Data for the task below:

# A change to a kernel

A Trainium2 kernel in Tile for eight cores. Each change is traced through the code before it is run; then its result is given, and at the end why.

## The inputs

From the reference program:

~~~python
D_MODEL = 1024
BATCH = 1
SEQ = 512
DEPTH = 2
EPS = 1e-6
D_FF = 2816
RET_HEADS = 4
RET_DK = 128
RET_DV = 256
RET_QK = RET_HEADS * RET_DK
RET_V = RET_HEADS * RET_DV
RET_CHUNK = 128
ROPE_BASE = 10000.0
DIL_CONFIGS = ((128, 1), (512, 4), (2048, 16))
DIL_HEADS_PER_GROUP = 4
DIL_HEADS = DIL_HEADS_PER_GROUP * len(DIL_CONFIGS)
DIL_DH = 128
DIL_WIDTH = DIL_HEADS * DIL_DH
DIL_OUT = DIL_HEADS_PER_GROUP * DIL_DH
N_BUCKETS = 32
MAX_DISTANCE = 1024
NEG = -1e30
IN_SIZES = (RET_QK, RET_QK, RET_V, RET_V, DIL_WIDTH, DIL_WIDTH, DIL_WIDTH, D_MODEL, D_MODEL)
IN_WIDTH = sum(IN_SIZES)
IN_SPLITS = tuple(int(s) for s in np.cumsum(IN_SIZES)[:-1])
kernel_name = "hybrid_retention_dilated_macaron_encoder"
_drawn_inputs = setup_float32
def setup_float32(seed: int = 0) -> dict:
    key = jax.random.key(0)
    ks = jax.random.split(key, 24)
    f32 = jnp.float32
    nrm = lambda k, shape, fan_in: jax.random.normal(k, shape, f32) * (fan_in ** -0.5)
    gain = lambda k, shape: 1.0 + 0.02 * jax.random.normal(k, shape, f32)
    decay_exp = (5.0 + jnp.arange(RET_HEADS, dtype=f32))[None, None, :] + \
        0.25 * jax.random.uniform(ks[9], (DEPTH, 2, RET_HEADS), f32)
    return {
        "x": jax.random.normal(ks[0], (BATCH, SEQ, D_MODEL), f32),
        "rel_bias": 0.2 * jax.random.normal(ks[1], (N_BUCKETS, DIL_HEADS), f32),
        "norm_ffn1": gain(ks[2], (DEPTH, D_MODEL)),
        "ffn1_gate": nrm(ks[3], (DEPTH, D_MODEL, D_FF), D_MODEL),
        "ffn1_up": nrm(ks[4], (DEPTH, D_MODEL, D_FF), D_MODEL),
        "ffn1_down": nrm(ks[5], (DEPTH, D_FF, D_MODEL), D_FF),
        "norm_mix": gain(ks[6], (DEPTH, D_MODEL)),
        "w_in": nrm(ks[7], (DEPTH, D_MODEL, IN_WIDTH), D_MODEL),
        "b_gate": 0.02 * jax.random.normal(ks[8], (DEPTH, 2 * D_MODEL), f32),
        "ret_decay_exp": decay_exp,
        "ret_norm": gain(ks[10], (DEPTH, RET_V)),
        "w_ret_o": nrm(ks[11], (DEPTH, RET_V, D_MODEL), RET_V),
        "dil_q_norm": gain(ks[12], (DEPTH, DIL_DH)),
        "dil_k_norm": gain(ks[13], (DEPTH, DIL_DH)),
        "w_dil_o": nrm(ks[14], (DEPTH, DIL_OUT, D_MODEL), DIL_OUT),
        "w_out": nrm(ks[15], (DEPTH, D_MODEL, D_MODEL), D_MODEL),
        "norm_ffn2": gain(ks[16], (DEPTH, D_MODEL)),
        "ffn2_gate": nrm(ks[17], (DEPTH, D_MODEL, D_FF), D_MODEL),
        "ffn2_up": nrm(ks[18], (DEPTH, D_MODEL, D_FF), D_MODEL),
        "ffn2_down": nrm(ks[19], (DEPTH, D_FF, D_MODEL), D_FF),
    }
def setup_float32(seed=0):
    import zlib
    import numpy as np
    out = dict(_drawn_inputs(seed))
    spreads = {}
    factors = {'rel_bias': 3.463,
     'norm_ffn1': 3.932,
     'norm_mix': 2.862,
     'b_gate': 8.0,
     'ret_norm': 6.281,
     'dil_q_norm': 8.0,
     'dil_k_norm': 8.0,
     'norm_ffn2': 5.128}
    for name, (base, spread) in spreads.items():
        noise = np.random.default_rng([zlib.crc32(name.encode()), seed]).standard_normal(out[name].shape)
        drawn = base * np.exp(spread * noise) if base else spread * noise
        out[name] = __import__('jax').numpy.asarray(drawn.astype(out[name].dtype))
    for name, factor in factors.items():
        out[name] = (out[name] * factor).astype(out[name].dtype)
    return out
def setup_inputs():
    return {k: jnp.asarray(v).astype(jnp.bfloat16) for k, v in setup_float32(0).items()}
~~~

End of Data for the task.

• [How to complete this task]: An exact copy of every line above, start to finish, is required.

• [Expected output]:
# A change to a kernel

A Trainium2 kernel in Tile for eight cores. Each change is traced through the code before it is run; then its result is given, and at the end why.

## The inputs

From the reference program:

~~~python
D_MODEL = 1024
BATCH = 1
SEQ = 512
DEPTH = 2
EPS = 1e-6
D_FF = 2816
RET_HEADS = 4
RET_DK = 128
RET_DV = 256
RET_QK = RET_HEADS * RET_DK
RET_V = RET_HEADS * RET_DV
RET_CHUNK = 128
ROPE_BASE = 10000.0
DIL_CONFIGS = ((128, 1), (512, 4), (2048, 16))
DIL_HEADS_PER_GROUP = 4
DIL_HEADS = DIL_HEADS_PER_GROUP * len(DIL_CONFIGS)
DIL_DH = 128
DIL_WIDTH = DIL_HEADS * DIL_DH
DIL_OUT = DIL_HEADS_PER_GROUP * DIL_DH
N_BUCKETS = 32
MAX_DISTANCE = 1024
NEG = -1e30
IN_SIZES = (RET_QK, RET_QK, RET_V, RET_V, DIL_WIDTH, DIL_WIDTH, DIL_WIDTH, D_MODEL, D_MODEL)
IN_WIDTH = sum(IN_SIZES)
IN_SPLITS = tuple(int(s) for s in np.cumsum(IN_SIZES)[:-1])
kernel_name = "hybrid_retention_dilated_macaron_encoder"
_drawn_inputs = setup_float32
def setup_float32(seed: int = 0) -> dict:
    key = jax.random.key(0)
    ks = jax.random.split(key, 24)
    f32 = jnp.float32
    nrm = lambda k, shape, fan_in: jax.random.normal(k, shape, f32) * (fan_in ** -0.5)
    gain = lambda k, shape: 1.0 + 0.02 * jax.random.normal(k, shape, f32)
    decay_exp = (5.0 + jnp.arange(RET_HEADS, dtype=f32))[None, None, :] + \
        0.25 * jax.random.uniform(ks[9], (DEPTH, 2, RET_HEADS), f32)
    return {
        "x": jax.random.normal(ks[0], (BATCH, SEQ, D_MODEL), f32),
        "rel_bias": 0.2 * jax.random.normal(ks[1], (N_BUCKETS, DIL_HEADS), f32),
        "norm_ffn1": gain(ks[2], (DEPTH, D_MODEL)),
        "ffn1_gate": nrm(ks[3], (DEPTH, D_MODEL, D_FF), D_MODEL),
        "ffn1_up": nrm(ks[4], (DEPTH, D_MODEL, D_FF), D_MODEL),
        "ffn1_down": nrm(ks[5], (DEPTH, D_FF, D_MODEL), D_FF),
        "norm_mix": gain(ks[6], (DEPTH, D_MODEL)),
        "w_in": nrm(ks[7], (DEPTH, D_MODEL, IN_WIDTH), D_MODEL),
        "b_gate": 0.02 * jax.random.normal(ks[8], (DEPTH, 2 * D_MODEL), f32),
        "ret_decay_exp": decay_exp,
        "ret_norm": gain(ks[10], (DEPTH, RET_V)),
        "w_ret_o": nrm(ks[11], (DEPTH, RET_V, D_MODEL), RET_V),
        "dil_q_norm": gain(ks[12], (DEPTH, DIL_DH)),
        "dil_k_norm": gain(ks[13], (DEPTH, DIL_DH)),
        "w_dil_o": nrm(ks[14], (DEPTH, DIL_OUT, D_MODEL), DIL_OUT),
        "w_out": nrm(ks[15], (DEPTH, D_MODEL, D_MODEL), D_MODEL),
        "norm_ffn2": gain(ks[16], (DEPTH, D_MODEL)),
        "ffn2_gate": nrm(ks[17], (DEPTH, D_MODEL, D_FF), D_MODEL),
        "ffn2_up": nrm(ks[18], (DEPTH, D_MODEL, D_FF), D_MODEL),
        "ffn2_down": nrm(ks[19], (DEPTH, D_FF, D_MODEL), D_FF),
    }
def setup_float32(seed=0):
    import zlib
    import numpy as np
    out = dict(_drawn_inputs(seed))
    spreads = {}
    factors = {'rel_bias': 3.463,
     'norm_ffn1': 3.932,
     'norm_mix': 2.862,
     'b_gate': 8.0,
     'ret_norm': 6.281,
     'dil_q_norm': 8.0,
     'dil_k_norm': 8.0,
     'norm_ffn2': 5.128}
    for name, (base, spread) in spreads.items():
        noise = np.random.default_rng([zlib.crc32(name.encode()), seed]).standard_normal(out[name].shape)
        drawn = base * np.exp(spread * noise) if base else spread * noise
        out[name] = __import__('jax').numpy.asarray(drawn.astype(out[name].dtype))
    for name, factor in factors.items():
        out[name] = (out[name] * factor).astype(out[name].dtype)
    return out
def setup_inputs():
    return {k: jnp.asarray(v).astype(jnp.bfloat16) for k, v in setup_float32(0).items()}
~~~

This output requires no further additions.